Work request: Check the records below for the word "goes" and state how many lines contain it, replying with the number only.

[Material to process — start]

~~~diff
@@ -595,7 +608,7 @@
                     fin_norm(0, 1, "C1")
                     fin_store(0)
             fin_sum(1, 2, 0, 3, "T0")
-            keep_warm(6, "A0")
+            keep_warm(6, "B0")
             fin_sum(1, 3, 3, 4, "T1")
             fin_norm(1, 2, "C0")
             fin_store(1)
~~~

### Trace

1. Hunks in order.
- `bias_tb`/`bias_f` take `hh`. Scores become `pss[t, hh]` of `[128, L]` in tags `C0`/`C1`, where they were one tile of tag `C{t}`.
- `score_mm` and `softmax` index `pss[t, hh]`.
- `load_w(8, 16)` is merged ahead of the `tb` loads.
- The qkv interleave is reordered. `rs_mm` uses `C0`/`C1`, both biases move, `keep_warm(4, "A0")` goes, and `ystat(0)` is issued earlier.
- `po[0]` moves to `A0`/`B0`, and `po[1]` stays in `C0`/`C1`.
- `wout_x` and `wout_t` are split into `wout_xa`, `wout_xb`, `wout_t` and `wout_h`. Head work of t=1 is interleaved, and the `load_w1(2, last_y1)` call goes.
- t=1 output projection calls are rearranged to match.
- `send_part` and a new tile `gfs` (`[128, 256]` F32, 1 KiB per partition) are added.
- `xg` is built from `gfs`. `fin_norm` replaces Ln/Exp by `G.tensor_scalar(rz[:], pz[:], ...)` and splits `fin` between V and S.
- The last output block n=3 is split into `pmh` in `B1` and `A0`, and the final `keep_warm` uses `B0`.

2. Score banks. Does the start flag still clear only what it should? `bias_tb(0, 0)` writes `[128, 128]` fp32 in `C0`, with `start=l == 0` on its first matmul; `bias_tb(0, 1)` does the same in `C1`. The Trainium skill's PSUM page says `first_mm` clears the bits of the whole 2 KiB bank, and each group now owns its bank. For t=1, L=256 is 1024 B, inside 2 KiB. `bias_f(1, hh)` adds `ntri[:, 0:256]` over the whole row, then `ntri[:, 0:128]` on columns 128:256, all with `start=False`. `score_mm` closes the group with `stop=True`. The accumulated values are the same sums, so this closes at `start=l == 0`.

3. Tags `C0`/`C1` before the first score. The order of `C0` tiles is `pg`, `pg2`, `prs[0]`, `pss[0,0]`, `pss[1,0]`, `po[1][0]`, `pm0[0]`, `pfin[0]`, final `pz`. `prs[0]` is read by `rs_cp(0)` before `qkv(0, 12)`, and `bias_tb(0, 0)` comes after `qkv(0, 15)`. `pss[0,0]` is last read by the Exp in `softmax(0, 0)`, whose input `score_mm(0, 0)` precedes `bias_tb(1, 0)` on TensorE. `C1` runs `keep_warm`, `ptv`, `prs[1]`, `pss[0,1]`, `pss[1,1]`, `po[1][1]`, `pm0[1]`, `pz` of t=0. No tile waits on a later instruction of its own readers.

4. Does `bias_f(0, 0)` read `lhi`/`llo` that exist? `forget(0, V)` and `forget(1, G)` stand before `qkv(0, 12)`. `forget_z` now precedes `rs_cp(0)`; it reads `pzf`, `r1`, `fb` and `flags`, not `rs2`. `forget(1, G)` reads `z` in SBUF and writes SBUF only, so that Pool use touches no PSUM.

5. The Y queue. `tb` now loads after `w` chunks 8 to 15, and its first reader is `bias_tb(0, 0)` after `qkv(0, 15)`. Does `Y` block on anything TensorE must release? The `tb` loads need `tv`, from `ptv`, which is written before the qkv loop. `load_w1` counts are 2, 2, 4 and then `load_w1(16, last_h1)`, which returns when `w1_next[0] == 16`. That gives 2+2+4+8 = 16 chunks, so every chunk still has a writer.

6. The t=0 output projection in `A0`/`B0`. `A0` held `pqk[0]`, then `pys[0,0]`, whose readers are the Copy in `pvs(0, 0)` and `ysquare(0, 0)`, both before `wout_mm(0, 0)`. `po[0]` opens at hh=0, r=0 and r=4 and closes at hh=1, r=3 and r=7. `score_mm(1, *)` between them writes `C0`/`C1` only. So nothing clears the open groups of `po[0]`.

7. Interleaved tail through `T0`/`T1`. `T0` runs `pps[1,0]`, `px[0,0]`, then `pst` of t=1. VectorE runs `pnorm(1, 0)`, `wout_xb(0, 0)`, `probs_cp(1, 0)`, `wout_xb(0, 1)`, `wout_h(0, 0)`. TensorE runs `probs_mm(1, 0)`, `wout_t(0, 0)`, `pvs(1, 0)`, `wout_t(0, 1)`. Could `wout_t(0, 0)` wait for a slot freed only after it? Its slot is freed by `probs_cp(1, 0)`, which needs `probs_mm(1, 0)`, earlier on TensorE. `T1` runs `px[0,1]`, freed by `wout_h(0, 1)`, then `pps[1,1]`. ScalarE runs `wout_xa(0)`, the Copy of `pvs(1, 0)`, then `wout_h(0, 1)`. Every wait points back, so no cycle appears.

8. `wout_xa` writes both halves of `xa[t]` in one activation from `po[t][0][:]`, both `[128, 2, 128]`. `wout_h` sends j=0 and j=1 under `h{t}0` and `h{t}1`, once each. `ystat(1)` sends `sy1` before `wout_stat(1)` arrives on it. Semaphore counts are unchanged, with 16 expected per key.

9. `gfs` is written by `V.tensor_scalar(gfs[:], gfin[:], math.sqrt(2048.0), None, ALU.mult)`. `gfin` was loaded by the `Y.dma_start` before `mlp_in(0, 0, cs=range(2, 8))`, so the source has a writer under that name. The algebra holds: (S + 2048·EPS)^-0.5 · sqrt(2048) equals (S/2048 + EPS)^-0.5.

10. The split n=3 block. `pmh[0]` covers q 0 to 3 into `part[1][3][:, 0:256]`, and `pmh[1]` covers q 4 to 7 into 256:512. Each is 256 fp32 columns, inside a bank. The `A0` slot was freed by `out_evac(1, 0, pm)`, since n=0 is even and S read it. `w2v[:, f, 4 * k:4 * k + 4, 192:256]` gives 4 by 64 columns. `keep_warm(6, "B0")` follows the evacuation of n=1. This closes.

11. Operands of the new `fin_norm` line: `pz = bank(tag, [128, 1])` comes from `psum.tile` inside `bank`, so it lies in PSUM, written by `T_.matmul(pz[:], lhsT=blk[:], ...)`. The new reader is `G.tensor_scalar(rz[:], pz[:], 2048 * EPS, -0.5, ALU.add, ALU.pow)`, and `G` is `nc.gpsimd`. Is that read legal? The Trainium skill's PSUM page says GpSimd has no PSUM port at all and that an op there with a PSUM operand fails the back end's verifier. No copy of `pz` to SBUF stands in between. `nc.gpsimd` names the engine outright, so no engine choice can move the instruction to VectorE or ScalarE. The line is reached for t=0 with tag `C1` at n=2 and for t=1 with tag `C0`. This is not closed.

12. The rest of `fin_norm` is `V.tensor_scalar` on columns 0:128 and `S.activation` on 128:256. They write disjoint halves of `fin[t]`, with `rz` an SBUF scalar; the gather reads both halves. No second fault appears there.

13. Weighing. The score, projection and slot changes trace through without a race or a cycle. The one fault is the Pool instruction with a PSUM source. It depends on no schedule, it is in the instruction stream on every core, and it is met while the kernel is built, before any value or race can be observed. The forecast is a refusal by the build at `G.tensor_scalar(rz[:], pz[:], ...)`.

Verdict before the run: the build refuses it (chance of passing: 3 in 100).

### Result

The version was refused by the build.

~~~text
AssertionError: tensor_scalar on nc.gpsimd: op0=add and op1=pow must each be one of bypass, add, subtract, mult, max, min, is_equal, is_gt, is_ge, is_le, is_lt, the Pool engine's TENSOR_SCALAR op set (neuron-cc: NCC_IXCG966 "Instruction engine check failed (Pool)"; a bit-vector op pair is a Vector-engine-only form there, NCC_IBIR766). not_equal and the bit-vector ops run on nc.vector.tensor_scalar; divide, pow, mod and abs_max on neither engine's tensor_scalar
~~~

[Material to process — finish]

Solution to this exercise: 2